AIM OF THE TASK
If a line of the data below holds the string "mods", copy it.

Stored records
╭──
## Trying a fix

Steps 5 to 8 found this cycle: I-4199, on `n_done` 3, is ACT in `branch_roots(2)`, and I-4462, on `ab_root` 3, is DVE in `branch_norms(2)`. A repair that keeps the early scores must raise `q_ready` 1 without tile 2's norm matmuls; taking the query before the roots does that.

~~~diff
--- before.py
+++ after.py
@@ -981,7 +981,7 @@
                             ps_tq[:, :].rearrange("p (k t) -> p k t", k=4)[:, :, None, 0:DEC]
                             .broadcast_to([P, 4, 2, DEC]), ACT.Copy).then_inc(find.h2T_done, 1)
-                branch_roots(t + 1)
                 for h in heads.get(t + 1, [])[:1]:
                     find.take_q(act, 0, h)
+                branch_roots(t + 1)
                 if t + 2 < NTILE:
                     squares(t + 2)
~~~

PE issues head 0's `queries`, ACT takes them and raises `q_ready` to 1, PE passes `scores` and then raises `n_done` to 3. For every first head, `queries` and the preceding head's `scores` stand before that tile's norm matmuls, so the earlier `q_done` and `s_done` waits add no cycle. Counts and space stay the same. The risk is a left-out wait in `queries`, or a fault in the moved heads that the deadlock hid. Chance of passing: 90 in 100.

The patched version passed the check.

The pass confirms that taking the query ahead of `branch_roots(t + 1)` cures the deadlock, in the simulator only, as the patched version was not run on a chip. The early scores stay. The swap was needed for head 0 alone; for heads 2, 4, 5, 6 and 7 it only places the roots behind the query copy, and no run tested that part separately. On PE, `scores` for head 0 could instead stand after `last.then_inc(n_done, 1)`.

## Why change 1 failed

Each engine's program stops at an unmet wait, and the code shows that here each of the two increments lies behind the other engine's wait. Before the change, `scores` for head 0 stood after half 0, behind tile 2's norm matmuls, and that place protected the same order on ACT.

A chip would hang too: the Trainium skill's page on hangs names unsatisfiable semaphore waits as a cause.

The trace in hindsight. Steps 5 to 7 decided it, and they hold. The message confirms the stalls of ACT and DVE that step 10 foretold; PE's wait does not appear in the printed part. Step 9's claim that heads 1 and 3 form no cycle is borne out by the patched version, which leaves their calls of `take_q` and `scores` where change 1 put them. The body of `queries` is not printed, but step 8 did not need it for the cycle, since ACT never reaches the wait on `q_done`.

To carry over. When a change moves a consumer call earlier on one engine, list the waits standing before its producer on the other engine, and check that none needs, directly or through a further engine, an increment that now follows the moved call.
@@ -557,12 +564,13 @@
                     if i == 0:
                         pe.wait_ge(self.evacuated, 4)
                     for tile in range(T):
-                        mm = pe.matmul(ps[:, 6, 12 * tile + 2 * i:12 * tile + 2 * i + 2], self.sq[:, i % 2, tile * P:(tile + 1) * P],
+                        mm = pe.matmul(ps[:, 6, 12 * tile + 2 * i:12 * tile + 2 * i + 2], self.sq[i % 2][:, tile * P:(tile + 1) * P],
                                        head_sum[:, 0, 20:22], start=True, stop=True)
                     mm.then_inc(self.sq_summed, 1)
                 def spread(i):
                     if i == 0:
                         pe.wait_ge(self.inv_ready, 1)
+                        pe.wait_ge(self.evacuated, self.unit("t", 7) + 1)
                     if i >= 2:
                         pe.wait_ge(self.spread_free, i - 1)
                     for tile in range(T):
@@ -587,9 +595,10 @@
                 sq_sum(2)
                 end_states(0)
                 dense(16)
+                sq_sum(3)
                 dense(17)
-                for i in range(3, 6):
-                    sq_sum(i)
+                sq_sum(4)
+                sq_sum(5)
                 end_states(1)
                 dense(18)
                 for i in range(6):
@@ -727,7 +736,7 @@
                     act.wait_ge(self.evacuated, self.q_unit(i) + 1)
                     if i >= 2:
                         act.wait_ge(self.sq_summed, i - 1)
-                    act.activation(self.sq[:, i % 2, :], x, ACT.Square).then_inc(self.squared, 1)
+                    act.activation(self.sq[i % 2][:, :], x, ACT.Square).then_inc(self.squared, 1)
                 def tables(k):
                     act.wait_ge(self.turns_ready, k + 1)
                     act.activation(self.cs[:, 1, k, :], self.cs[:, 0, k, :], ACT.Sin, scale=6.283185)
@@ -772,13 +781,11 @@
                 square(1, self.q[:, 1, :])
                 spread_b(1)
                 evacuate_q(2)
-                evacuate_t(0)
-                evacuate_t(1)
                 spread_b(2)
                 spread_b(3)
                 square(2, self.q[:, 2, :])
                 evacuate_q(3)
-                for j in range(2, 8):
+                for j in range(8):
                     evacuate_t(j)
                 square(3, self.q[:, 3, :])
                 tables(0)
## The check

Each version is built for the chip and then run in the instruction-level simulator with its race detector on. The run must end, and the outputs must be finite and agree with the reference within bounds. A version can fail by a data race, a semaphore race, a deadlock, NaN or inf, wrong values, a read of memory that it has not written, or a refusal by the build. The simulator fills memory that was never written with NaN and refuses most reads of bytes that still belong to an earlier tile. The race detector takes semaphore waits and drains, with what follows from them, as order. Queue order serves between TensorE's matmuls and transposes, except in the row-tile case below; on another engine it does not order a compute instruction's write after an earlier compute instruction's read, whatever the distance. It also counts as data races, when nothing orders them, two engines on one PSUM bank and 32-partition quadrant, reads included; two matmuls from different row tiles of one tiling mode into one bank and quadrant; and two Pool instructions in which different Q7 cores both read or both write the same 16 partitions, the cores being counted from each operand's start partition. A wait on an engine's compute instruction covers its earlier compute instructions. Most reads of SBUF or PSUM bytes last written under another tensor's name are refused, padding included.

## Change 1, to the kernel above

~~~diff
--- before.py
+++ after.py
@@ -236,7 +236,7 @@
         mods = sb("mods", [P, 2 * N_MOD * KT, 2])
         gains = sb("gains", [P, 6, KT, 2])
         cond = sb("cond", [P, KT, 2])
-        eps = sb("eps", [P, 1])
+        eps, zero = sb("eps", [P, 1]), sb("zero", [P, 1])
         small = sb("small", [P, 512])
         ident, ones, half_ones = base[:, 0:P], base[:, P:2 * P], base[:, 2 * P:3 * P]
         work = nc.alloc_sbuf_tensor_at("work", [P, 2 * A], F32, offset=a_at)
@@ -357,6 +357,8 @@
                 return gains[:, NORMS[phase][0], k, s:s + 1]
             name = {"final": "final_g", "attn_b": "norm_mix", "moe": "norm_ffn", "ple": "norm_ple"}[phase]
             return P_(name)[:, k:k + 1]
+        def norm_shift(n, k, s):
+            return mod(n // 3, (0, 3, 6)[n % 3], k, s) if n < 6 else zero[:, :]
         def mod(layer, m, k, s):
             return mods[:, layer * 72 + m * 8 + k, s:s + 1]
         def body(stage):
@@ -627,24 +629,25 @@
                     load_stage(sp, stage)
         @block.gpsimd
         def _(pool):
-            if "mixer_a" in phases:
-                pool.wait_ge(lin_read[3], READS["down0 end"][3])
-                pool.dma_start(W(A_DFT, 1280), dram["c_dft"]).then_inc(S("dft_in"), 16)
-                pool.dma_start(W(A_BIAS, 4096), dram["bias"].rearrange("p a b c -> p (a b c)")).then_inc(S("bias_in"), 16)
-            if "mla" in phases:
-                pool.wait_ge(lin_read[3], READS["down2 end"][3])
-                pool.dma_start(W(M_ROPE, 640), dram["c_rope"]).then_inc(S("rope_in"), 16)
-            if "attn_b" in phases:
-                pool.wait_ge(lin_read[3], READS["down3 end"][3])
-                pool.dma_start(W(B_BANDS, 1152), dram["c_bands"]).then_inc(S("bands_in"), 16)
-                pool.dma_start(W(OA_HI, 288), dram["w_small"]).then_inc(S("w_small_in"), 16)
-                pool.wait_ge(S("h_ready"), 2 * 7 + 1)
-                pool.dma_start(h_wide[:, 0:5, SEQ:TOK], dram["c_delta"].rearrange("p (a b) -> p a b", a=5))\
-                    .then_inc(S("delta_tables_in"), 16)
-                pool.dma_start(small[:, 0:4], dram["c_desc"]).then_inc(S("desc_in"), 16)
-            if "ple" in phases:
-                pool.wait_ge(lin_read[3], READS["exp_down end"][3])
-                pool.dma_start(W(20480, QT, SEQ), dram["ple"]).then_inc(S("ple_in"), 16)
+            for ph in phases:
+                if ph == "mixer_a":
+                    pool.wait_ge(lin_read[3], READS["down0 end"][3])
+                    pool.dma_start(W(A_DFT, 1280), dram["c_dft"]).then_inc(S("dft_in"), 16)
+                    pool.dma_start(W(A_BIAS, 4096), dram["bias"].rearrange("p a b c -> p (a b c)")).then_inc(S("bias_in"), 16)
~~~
╰──
EXERCISE OUTPUT
         mods = sb("mods", [P, 2 * N_MOD * KT, 2])
             return mods[:, layer * 72 + m * 8 + k, s:s + 1]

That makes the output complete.